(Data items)
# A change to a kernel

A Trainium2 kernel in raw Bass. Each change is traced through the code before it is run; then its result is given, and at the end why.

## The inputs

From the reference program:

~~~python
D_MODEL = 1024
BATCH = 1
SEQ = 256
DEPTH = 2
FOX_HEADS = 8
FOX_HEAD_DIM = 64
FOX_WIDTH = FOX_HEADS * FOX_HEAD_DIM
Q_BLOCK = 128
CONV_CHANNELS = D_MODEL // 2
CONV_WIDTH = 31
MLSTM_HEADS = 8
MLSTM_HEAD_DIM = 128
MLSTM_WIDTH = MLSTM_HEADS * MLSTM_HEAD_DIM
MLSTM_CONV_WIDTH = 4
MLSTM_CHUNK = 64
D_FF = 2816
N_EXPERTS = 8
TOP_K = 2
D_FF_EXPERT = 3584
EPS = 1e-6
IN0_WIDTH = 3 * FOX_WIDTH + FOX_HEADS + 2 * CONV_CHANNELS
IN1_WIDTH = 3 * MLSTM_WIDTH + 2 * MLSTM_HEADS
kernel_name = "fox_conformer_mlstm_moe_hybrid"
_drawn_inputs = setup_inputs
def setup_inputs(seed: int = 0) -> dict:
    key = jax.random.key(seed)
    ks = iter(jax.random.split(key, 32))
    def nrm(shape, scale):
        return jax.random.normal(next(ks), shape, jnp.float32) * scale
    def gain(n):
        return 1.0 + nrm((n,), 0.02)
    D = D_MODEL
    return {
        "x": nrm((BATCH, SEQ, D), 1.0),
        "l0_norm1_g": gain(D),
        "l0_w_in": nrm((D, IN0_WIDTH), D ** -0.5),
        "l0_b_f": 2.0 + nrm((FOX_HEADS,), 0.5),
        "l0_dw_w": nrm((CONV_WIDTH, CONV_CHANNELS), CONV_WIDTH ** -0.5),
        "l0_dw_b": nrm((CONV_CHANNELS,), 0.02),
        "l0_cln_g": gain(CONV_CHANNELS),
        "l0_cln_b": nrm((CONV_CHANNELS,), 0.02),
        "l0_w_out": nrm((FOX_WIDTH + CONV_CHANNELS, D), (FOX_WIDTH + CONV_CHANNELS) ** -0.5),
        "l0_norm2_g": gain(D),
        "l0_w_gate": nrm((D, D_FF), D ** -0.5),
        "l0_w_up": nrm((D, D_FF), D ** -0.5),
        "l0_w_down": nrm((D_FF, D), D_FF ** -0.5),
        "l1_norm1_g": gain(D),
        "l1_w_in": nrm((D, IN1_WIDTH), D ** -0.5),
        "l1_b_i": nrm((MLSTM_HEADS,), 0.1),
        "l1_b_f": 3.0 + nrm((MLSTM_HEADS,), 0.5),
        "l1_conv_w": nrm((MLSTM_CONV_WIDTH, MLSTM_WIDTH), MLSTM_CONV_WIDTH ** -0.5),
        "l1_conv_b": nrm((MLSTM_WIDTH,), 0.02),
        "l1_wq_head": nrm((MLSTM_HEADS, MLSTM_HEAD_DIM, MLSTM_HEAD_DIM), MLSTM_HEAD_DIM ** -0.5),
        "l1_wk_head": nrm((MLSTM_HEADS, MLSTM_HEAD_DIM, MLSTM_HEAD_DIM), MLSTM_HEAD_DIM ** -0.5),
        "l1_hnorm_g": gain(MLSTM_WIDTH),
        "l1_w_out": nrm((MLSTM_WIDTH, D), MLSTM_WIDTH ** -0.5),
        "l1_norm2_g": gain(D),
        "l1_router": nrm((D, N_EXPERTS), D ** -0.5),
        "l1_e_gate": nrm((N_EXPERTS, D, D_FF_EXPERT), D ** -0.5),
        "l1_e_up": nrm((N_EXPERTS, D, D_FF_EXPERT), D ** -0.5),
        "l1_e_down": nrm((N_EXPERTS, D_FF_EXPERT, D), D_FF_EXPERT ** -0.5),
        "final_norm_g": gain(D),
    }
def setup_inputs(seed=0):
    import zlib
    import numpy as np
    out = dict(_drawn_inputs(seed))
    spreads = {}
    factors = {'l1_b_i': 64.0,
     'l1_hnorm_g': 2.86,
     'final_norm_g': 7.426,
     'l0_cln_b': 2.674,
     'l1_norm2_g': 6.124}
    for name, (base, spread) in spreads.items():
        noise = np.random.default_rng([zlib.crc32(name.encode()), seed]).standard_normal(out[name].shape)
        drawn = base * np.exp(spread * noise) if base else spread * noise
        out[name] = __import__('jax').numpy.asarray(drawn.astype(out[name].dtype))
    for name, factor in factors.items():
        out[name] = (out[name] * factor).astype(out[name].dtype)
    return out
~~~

_WHAT YOU NEED TO DO_:
Which lines of the records contain "spreads"? Show each of them.

_ANSWER BOX_:
    spreads = {}
    for name, (base, spread) in spreads.items():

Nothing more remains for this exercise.